======== Provided records
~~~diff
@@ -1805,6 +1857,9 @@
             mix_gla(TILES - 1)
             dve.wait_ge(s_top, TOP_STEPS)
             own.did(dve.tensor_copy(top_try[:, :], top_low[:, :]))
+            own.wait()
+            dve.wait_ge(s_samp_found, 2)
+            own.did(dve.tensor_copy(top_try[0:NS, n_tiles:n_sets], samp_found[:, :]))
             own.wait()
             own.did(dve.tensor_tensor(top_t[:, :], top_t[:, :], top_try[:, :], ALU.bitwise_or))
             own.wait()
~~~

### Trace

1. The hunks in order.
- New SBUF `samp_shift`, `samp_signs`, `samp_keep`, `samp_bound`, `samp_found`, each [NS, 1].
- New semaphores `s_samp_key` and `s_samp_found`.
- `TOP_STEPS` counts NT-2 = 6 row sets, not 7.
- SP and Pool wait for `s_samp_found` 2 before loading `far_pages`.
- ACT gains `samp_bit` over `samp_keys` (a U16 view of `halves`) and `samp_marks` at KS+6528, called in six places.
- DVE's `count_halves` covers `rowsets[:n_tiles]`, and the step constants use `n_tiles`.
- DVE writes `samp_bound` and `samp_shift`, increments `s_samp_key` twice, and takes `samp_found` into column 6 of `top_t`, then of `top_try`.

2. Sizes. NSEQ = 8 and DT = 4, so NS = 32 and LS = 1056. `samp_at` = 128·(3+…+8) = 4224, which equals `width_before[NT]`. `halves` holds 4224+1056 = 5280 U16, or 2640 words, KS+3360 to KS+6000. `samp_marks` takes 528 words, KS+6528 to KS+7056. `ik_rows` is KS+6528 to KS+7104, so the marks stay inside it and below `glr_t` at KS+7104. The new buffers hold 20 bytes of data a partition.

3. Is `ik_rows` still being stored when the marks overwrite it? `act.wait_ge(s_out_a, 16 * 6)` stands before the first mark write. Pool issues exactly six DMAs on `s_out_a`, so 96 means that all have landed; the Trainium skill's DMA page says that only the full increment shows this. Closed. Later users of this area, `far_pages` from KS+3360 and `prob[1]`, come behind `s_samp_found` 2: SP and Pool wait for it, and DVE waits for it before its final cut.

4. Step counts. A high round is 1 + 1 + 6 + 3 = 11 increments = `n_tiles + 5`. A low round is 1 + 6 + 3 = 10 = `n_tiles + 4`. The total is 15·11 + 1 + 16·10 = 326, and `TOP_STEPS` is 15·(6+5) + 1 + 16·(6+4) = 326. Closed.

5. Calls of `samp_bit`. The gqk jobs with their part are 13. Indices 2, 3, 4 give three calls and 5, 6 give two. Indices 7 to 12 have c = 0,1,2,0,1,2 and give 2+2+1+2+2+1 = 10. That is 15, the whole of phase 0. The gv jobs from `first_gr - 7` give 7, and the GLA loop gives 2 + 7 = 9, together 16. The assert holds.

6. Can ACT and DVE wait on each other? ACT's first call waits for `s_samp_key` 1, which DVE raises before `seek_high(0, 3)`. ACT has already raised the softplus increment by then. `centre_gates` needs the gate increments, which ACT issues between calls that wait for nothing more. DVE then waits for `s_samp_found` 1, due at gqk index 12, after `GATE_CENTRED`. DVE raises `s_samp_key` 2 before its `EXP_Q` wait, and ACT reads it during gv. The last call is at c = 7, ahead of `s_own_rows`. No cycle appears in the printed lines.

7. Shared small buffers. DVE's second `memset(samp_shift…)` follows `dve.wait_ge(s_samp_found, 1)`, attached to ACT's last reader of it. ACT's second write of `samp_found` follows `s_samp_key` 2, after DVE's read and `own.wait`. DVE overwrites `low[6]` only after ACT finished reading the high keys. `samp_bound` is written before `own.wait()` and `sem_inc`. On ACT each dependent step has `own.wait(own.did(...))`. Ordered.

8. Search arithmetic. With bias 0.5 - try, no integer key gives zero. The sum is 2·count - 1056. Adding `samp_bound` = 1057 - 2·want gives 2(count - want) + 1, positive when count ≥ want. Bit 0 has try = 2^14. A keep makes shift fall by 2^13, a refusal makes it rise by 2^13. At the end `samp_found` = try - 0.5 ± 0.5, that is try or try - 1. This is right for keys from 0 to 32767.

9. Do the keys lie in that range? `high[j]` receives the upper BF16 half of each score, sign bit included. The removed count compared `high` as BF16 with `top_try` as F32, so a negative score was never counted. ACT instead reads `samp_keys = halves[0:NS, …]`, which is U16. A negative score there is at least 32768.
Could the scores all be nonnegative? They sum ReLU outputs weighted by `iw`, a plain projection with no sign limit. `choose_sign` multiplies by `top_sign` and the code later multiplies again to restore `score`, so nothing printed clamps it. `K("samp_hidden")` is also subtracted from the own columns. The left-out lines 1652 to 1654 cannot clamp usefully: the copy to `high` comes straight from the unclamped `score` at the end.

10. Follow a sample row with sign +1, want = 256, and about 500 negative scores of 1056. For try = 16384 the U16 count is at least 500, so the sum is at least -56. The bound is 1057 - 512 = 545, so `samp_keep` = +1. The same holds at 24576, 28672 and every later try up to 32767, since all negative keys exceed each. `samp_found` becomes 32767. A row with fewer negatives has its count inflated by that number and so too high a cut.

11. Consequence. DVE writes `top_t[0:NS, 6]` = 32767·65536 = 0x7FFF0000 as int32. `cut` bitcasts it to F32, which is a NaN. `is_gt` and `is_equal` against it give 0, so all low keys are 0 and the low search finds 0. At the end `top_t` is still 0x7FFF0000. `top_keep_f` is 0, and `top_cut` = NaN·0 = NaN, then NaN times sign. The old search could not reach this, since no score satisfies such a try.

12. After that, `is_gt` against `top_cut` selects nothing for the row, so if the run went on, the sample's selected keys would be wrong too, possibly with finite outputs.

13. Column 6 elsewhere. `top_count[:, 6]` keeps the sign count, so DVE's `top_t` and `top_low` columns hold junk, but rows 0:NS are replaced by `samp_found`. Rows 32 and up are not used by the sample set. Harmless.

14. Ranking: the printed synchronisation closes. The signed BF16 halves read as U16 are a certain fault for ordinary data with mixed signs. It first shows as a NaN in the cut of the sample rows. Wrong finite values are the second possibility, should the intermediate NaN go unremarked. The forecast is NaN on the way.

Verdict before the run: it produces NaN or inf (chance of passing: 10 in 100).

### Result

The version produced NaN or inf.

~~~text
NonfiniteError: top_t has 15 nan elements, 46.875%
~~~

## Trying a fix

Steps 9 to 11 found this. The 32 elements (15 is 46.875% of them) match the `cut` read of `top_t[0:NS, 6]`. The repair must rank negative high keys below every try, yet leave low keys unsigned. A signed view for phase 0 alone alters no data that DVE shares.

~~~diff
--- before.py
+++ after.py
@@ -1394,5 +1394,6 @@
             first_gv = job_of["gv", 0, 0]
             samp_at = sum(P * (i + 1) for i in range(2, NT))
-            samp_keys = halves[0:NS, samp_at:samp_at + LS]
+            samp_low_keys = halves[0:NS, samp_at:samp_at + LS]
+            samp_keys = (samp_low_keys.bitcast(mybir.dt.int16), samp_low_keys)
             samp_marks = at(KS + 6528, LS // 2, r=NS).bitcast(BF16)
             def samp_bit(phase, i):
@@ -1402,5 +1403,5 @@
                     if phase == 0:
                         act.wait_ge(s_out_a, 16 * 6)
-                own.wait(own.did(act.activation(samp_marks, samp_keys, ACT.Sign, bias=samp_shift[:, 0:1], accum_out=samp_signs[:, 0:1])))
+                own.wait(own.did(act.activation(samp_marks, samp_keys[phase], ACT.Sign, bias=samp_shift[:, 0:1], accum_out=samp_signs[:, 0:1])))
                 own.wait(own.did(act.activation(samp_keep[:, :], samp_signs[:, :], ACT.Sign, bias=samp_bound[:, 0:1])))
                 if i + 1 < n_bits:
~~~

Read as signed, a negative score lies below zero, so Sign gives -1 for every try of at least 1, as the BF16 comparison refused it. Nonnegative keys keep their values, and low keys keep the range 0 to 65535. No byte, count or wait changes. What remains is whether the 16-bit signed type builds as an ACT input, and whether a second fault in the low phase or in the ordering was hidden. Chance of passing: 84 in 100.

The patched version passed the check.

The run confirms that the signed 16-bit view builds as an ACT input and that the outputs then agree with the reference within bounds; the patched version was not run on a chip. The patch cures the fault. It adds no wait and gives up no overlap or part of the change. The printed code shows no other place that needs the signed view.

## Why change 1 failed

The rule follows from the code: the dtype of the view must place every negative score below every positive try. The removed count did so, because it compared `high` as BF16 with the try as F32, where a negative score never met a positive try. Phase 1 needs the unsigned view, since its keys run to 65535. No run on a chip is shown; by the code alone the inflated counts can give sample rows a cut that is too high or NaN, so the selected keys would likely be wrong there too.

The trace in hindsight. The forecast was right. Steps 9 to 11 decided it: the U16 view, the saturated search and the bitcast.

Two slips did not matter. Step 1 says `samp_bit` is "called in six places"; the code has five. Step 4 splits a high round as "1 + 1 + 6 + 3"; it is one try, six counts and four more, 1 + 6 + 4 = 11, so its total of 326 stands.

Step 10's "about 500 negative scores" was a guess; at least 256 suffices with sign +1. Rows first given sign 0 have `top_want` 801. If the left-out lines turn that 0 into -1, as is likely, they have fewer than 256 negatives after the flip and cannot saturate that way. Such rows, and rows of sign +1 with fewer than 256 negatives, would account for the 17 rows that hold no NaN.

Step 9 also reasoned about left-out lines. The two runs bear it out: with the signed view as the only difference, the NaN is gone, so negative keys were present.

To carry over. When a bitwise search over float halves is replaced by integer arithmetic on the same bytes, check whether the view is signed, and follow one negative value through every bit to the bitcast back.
================
======== Provided records
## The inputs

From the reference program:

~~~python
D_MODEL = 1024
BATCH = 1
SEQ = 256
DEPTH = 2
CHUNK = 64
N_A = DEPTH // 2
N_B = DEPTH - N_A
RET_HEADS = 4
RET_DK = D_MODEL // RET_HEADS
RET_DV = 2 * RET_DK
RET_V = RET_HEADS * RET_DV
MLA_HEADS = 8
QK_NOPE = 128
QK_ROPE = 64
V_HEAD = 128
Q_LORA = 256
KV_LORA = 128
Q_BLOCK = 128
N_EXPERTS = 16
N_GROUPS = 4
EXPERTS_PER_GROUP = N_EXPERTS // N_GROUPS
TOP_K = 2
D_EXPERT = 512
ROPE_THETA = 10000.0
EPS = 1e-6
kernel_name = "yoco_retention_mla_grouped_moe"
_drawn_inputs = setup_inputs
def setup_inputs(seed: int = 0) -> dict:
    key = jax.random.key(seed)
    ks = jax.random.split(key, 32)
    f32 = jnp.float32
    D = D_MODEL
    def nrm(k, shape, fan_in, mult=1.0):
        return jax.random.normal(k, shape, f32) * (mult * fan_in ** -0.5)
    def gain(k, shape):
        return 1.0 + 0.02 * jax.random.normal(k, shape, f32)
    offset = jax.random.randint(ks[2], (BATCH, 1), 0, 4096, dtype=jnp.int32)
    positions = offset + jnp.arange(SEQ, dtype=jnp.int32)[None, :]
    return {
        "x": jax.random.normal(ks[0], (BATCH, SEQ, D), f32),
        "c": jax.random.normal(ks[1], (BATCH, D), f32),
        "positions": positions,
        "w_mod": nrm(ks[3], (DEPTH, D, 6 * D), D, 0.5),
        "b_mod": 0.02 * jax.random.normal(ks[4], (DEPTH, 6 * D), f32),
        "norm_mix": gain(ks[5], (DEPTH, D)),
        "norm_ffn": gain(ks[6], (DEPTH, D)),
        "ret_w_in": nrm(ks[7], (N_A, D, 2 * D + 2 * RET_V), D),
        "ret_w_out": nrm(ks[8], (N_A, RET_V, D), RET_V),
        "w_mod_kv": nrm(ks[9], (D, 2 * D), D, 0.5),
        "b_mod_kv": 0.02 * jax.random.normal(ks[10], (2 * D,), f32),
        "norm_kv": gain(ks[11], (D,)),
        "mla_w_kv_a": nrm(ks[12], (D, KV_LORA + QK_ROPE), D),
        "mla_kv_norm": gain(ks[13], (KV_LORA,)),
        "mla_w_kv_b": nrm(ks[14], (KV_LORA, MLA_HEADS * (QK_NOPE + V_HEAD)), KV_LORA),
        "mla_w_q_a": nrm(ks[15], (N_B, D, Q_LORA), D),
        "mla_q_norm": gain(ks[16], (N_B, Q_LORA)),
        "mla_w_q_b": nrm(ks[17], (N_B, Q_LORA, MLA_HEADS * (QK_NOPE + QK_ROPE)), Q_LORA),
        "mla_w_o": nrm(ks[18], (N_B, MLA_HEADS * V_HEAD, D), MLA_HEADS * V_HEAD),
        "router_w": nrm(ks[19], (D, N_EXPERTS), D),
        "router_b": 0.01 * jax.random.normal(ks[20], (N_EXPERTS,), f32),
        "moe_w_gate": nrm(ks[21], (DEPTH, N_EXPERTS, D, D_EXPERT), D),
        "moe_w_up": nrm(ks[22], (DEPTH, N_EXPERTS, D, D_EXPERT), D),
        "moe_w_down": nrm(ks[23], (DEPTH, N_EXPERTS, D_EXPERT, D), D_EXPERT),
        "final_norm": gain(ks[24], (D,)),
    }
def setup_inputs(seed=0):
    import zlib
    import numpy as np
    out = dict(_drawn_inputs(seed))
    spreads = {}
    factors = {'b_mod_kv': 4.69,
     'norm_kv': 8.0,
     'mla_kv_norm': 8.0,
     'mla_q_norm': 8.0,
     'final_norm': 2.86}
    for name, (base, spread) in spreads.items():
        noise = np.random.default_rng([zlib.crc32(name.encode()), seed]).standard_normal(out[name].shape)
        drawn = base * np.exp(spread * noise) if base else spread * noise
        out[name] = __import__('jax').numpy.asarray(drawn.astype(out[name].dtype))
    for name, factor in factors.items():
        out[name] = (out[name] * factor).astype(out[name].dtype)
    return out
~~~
================
Search the data and copy each line containing "takes".

**Task answer**.
- DVE writes `samp_bound` and `samp_shift`, increments `s_samp_key` twice, and takes `samp_found` into column 6 of `top_t`, then of `top_try`.
2. Sizes. NSEQ = 8 and DT = 4, so NS = 32 and LS = 1056. `samp_at` = 128·(3+…+8) = 4224, which equals `width_before[NT]`. `halves` holds 4224+1056 = 5280 U16, or 2640 words, KS+3360 to KS+6000. `samp_marks` takes 528 words, KS+6528 to KS+7056. `ik_rows` is KS+6528 to KS+7104, so the marks stay inside it and below `glr_t` at KS+7104. The new buffers hold 20 bytes of data a partition.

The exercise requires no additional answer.